▸ **Work item**
Repeat only the lines running from the beginning of the material through the line that contains "self.k, self.h, self.k.arena.over(self.bank)".
##### Data for this task #####
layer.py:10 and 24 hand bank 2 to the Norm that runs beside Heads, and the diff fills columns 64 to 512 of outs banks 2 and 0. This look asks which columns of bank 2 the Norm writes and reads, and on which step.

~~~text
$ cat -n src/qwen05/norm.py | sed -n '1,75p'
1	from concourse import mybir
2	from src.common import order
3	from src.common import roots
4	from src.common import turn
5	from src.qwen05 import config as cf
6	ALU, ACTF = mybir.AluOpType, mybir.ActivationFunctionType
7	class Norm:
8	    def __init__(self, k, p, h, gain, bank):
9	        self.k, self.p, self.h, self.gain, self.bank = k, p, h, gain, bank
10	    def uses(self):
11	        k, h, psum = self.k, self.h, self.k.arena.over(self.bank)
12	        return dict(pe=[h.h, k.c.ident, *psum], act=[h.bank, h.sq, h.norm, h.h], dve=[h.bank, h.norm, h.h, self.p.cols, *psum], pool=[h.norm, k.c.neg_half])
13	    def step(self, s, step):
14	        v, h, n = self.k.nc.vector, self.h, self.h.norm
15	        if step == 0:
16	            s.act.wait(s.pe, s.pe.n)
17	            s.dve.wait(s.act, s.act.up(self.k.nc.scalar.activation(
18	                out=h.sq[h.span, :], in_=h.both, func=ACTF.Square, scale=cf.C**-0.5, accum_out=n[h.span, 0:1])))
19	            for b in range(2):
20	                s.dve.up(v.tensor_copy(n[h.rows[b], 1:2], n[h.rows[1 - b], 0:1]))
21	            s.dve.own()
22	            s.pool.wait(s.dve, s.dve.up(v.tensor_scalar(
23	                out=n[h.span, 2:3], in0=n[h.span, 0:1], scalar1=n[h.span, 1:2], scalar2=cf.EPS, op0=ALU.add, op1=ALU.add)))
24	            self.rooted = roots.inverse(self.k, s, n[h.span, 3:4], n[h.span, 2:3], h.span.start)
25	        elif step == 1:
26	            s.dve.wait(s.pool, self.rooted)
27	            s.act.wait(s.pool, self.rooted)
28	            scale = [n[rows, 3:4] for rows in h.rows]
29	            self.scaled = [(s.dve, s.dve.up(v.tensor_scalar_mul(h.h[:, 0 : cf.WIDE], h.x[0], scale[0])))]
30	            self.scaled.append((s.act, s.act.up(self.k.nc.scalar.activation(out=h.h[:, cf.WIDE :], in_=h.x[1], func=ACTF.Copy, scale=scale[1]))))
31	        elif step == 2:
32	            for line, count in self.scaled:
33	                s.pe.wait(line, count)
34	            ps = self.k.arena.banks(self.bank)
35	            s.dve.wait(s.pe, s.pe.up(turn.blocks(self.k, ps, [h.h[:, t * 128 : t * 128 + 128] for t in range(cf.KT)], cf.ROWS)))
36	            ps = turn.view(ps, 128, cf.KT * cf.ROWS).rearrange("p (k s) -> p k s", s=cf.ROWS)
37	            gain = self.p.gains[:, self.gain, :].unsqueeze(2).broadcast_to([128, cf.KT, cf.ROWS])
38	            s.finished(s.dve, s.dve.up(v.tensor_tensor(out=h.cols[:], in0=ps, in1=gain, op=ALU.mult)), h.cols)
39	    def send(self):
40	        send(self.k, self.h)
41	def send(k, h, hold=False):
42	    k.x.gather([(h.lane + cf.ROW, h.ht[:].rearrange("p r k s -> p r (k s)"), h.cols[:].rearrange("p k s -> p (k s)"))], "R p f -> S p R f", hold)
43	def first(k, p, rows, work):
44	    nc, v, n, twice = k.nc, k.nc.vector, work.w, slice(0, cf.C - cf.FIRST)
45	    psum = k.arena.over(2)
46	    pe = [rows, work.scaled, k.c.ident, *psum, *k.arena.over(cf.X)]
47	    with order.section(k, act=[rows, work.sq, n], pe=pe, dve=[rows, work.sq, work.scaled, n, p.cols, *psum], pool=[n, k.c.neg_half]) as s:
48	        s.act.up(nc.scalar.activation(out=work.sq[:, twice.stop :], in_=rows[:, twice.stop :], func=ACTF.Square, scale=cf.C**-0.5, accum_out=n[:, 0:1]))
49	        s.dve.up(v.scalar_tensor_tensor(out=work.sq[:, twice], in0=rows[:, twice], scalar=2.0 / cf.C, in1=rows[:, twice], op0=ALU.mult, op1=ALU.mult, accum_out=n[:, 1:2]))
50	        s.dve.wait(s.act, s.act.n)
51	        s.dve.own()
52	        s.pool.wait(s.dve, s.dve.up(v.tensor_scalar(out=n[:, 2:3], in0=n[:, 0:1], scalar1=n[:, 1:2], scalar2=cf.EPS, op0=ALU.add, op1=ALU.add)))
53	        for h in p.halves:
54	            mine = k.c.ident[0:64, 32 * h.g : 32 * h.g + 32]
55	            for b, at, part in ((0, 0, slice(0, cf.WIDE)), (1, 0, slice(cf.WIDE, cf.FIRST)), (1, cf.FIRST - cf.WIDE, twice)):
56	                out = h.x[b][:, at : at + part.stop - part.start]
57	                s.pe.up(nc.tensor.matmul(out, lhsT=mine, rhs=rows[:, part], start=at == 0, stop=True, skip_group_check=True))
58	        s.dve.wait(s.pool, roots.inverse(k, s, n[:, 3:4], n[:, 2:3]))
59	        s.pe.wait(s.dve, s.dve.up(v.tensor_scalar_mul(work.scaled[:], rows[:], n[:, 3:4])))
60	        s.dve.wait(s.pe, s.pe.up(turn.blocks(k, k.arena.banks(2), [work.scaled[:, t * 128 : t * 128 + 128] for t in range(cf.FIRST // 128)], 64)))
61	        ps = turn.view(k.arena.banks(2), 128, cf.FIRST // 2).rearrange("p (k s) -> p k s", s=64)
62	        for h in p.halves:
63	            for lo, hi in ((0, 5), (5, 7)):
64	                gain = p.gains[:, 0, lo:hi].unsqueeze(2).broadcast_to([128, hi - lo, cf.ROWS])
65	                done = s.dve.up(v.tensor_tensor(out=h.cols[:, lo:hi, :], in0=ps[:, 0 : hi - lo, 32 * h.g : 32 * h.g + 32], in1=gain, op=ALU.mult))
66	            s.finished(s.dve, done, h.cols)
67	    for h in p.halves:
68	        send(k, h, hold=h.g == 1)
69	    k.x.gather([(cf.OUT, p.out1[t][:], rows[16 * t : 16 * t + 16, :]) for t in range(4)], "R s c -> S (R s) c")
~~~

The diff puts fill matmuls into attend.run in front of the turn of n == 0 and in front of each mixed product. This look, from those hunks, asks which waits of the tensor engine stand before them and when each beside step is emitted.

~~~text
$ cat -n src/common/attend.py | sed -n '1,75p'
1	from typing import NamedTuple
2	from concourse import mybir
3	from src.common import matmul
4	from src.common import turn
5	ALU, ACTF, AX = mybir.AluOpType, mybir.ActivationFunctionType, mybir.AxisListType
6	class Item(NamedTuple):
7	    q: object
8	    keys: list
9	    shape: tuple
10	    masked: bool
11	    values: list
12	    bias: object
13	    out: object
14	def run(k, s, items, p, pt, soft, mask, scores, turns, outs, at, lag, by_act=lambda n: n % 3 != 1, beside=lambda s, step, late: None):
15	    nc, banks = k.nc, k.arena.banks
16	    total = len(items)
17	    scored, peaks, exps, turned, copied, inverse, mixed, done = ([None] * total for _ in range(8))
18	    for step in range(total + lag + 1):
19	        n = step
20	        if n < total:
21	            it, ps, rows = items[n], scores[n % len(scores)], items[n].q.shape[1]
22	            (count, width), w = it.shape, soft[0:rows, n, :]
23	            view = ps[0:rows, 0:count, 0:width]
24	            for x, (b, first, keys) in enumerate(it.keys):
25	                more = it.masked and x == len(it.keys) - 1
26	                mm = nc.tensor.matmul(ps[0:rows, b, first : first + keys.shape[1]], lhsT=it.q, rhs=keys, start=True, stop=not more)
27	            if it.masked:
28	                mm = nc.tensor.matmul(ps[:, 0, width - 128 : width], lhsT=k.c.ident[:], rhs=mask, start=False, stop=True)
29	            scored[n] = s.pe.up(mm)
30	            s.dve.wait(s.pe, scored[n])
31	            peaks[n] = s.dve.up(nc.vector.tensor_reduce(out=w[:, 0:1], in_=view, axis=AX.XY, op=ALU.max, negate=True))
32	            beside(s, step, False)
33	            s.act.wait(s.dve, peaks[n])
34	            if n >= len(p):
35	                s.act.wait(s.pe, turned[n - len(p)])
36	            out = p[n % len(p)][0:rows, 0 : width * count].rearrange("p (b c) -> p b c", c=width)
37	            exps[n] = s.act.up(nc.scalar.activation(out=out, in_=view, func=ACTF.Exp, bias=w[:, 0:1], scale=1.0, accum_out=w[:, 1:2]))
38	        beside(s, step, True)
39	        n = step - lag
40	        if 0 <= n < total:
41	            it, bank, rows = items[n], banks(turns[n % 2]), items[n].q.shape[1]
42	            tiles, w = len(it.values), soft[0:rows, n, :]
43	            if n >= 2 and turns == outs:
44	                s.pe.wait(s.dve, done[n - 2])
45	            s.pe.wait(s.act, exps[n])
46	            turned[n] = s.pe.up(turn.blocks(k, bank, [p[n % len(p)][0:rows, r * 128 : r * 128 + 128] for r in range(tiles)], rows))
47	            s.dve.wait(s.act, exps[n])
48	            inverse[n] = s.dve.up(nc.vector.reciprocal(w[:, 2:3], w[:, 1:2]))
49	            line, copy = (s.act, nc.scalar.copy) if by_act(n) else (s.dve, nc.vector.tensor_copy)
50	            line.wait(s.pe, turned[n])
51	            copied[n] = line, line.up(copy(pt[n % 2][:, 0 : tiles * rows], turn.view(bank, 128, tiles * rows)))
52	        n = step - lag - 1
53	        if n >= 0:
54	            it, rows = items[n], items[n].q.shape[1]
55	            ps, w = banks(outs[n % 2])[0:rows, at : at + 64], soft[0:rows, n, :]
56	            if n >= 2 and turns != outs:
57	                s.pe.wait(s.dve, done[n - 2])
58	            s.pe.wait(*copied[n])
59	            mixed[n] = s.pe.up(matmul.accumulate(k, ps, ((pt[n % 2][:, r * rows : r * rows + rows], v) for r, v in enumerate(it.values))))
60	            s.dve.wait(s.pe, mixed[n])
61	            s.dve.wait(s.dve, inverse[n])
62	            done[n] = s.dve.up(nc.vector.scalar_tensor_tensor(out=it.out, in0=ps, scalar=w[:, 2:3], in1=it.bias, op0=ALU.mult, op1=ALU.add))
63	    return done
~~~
#####
▸ **Result of this exercise**
layer.py:10 and 24 hand bank 2 to the Norm that runs beside Heads, and the diff fills columns 64 to 512 of outs banks 2 and 0. This look asks which columns of bank 2 the Norm writes and reads, and on which step.

~~~text
$ cat -n src/qwen05/norm.py | sed -n '1,75p'
1	from concourse import mybir
2	from src.common import order
3	from src.common import roots
4	from src.common import turn
5	from src.qwen05 import config as cf
6	ALU, ACTF = mybir.AluOpType, mybir.ActivationFunctionType
7	class Norm:
8	    def __init__(self, k, p, h, gain, bank):
9	        self.k, self.p, self.h, self.gain, self.bank = k, p, h, gain, bank
10	    def uses(self):
11	        k, h, psum = self.k, self.h, self.k.arena.over(self.bank)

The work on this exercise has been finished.